Transcribe the stretch of entries below from the line with "(NRB - 1) * RB" through the line with "sp.wait_ge(d_o2, 16)", exactly and with both ends included; leave out all other lines.
::: Task material
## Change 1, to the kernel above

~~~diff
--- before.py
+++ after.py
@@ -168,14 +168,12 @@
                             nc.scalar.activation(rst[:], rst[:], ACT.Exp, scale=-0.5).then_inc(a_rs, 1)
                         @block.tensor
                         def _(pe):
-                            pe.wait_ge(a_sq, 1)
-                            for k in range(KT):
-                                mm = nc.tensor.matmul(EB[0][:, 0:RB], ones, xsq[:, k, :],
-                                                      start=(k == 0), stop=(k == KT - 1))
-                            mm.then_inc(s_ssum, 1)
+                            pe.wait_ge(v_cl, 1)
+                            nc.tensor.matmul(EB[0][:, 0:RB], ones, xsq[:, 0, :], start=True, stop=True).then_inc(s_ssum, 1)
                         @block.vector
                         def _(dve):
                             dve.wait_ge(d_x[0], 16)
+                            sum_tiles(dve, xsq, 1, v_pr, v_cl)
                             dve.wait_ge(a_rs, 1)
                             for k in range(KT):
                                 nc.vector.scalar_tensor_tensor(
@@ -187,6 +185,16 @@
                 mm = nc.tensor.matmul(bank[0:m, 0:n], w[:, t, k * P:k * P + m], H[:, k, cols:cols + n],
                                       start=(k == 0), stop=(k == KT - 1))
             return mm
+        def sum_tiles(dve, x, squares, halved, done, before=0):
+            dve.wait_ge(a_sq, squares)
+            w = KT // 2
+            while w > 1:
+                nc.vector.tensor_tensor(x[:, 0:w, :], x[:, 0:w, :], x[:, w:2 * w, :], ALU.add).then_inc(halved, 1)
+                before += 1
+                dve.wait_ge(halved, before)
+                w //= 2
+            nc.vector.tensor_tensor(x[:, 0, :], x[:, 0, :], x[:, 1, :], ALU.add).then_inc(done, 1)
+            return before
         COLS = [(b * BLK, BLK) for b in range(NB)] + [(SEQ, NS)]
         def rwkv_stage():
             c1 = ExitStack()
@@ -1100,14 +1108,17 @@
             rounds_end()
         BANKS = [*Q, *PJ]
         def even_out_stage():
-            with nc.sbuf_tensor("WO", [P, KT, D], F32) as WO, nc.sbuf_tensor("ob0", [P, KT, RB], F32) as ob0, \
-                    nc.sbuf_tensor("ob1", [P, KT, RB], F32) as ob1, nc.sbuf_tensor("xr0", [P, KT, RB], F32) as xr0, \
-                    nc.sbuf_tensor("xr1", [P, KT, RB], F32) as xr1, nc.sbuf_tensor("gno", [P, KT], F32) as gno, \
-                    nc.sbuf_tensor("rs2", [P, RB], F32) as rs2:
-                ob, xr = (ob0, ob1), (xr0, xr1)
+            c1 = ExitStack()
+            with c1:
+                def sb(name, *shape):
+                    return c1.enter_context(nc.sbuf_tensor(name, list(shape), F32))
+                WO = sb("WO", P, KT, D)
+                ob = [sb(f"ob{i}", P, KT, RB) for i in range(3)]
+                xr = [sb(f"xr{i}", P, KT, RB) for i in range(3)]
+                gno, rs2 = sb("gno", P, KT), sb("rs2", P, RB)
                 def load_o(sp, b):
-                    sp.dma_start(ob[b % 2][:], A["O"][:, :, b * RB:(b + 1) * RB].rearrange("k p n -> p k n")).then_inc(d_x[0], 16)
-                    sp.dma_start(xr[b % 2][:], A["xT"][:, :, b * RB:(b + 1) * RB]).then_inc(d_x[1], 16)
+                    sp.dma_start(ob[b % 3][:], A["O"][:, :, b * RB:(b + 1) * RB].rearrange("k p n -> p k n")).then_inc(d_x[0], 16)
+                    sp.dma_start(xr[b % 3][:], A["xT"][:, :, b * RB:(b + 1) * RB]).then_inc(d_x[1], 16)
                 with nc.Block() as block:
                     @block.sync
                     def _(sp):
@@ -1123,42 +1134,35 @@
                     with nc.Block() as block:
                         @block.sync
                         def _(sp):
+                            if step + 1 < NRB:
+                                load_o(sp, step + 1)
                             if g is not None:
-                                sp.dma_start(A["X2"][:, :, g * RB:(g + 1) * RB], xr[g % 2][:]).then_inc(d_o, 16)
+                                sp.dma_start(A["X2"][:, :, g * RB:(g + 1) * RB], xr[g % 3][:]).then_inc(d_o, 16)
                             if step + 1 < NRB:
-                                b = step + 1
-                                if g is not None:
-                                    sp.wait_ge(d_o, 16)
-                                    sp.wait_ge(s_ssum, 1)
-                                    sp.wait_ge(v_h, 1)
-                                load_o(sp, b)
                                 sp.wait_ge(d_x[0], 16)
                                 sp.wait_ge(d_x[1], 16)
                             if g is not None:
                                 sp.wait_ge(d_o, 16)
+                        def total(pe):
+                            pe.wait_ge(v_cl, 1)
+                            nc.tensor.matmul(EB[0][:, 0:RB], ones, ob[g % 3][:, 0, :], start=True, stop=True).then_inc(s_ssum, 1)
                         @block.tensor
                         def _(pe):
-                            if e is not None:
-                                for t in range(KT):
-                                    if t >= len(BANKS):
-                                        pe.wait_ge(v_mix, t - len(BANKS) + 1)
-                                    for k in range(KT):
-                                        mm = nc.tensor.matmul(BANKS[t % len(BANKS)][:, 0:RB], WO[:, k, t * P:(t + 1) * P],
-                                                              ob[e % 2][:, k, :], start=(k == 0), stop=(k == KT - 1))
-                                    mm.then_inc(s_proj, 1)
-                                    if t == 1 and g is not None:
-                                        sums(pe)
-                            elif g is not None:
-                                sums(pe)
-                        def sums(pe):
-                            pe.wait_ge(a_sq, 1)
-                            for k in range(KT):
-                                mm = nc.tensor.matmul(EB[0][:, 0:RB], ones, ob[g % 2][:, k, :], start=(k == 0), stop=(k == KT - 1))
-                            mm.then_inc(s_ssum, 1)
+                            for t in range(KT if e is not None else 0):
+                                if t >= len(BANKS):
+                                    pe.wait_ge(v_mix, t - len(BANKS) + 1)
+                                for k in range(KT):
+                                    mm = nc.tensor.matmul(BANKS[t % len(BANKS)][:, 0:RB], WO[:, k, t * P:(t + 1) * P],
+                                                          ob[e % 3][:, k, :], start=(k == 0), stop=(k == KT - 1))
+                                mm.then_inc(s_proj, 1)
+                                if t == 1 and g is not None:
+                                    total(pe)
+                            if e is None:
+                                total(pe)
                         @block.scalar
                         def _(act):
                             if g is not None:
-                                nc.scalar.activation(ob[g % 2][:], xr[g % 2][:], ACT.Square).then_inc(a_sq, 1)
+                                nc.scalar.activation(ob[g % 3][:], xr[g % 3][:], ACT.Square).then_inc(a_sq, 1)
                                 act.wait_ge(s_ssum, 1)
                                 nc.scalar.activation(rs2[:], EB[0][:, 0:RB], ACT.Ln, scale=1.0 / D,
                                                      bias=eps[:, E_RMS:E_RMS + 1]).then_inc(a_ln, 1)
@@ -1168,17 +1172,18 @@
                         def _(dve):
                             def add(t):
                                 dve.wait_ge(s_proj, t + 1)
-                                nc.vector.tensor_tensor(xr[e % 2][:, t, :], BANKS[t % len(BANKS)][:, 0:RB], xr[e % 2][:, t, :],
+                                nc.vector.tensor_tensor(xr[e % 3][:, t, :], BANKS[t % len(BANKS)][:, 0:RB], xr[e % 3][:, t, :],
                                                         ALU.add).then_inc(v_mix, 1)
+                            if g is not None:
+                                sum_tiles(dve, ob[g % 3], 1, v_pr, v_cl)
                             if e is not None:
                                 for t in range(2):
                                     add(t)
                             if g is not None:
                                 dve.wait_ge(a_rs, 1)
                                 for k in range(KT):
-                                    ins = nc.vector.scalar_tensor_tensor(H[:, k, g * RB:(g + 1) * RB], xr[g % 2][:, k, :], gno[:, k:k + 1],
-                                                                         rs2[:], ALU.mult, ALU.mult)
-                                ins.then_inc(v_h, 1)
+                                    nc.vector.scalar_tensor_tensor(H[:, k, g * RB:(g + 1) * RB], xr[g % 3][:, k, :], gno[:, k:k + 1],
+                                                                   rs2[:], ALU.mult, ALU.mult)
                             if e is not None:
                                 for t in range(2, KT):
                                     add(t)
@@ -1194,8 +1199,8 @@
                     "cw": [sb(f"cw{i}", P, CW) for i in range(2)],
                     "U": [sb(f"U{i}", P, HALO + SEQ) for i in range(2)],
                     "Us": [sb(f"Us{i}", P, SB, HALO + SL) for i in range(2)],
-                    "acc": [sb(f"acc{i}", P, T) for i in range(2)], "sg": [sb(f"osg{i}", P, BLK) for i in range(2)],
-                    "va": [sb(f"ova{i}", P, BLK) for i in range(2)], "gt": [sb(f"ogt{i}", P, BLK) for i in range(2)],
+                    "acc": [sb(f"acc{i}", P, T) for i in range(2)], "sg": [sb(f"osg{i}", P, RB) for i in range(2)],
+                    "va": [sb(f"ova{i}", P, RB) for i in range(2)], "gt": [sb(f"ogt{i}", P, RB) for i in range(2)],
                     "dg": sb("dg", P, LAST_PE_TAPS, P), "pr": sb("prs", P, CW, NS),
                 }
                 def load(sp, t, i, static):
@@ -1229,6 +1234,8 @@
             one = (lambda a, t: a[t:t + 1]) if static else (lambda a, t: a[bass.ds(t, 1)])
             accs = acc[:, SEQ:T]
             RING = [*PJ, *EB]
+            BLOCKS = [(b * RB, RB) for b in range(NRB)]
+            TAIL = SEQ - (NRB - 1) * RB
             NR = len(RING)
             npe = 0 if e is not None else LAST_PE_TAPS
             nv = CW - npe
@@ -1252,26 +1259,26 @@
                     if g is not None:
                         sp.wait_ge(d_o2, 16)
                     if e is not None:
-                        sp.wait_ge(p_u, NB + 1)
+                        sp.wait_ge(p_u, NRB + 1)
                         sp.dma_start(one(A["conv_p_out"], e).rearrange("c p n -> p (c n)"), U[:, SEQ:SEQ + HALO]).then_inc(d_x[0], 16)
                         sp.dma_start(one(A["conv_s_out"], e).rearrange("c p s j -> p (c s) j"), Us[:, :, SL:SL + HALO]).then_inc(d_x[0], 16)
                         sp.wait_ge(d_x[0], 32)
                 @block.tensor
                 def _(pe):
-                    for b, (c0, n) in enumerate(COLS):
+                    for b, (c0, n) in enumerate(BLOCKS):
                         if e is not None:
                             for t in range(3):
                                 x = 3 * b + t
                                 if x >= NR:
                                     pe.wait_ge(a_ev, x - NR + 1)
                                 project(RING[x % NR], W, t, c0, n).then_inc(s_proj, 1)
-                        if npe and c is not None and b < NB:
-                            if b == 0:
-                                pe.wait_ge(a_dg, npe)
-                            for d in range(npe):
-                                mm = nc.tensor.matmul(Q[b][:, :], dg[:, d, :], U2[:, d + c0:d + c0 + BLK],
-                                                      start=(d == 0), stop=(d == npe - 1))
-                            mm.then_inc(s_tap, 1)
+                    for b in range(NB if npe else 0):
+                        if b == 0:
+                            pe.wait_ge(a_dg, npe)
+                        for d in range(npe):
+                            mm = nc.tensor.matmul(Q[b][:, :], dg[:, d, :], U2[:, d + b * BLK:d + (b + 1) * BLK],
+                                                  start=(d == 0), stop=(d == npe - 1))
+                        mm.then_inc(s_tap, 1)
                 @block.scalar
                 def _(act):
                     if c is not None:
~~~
::::::
Your solution.
+            TAIL = SEQ - (NRB - 1) * RB
             NR = len(RING)
             npe = 0 if e is not None else LAST_PE_TAPS
             nv = CW - npe
@@ -1252,26 +1259,26 @@
                     if g is not None:
                         sp.wait_ge(d_o2, 16)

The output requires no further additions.